* [Data records]
* * *
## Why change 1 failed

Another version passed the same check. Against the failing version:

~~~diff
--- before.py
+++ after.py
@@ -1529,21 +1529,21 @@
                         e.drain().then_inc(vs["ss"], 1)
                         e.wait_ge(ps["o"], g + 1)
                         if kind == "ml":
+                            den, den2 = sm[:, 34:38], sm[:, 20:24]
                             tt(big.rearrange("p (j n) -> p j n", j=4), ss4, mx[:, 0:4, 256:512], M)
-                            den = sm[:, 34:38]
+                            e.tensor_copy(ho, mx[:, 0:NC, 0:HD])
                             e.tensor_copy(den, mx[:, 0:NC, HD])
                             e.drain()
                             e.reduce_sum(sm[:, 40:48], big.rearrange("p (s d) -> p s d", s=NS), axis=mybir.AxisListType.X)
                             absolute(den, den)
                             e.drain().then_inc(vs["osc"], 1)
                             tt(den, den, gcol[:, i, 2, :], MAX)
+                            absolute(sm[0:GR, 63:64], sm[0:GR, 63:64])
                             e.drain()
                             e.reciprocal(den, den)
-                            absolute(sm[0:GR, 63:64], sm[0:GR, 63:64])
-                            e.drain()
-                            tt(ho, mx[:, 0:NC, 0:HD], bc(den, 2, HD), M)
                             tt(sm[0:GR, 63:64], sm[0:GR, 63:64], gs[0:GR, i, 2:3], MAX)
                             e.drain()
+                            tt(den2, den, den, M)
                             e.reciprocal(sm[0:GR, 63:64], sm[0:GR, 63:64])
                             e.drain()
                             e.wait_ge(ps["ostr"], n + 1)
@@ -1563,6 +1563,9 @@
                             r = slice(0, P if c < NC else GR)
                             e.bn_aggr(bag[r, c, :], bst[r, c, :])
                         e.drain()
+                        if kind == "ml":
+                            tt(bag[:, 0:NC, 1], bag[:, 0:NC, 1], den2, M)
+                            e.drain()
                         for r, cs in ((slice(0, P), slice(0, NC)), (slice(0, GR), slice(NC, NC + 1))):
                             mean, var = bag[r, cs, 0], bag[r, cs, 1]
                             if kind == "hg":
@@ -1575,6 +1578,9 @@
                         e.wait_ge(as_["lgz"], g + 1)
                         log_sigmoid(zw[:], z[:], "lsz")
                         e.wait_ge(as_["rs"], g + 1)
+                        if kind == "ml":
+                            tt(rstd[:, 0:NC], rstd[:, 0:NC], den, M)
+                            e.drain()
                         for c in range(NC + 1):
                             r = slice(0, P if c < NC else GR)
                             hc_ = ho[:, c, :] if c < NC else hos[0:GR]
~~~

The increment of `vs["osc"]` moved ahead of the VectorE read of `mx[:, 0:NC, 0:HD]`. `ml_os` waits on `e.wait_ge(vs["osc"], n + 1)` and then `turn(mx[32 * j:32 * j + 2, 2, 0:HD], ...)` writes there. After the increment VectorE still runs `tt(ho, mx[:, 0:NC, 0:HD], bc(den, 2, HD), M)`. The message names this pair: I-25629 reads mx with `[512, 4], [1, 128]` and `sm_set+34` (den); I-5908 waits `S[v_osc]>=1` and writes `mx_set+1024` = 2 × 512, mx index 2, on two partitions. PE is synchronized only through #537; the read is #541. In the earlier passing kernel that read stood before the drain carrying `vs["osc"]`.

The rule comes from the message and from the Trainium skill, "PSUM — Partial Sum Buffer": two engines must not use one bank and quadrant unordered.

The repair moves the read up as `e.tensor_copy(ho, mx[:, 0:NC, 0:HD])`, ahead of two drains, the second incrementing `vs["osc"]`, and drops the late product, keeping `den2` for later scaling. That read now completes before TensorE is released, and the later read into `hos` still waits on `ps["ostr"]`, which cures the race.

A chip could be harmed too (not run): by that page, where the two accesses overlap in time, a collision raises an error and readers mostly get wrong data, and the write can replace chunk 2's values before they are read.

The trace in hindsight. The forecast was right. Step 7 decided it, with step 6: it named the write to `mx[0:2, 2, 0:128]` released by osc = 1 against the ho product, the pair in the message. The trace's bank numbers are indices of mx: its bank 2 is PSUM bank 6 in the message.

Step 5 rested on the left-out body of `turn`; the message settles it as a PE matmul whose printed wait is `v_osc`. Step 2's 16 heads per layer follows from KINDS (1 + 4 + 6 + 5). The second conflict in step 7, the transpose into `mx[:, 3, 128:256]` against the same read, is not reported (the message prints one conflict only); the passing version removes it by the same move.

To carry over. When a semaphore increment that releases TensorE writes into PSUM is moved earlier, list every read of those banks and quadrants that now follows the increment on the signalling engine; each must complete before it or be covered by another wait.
* * *
* [Problem] Reproduce only the lines above, starting at the line with "tt(den, den, gcol[:, i, 2, :], MAX)" and ending at the line with "for r, cs in", exactly as written.

* [Task output]
                             tt(den, den, gcol[:, i, 2, :], MAX)
+                            absolute(sm[0:GR, 63:64], sm[0:GR, 63:64])
                             e.drain()
                             e.reciprocal(den, den)
-                            absolute(sm[0:GR, 63:64], sm[0:GR, 63:64])
-                            e.drain()
-                            tt(ho, mx[:, 0:NC, 0:HD], bc(den, 2, HD), M)
                             tt(sm[0:GR, 63:64], sm[0:GR, 63:64], gs[0:GR, i, 2:3], MAX)
                             e.drain()
+                            tt(den2, den, den, M)
                             e.reciprocal(sm[0:GR, 63:64], sm[0:GR, 63:64])
                             e.drain()
                             e.wait_ge(ps["ostr"], n + 1)
@@ -1563,6 +1563,9 @@
                             r = slice(0, P if c < NC else GR)
                             e.bn_aggr(bag[r, c, :], bst[r, c, :])
                         e.drain()
+                        if kind == "ml":
+                            tt(bag[:, 0:NC, 1], bag[:, 0:NC, 1], den2, M)
+                            e.drain()
                         for r, cs in ((slice(0, P), slice(0, NC)), (slice(0, GR), slice(NC, NC + 1))):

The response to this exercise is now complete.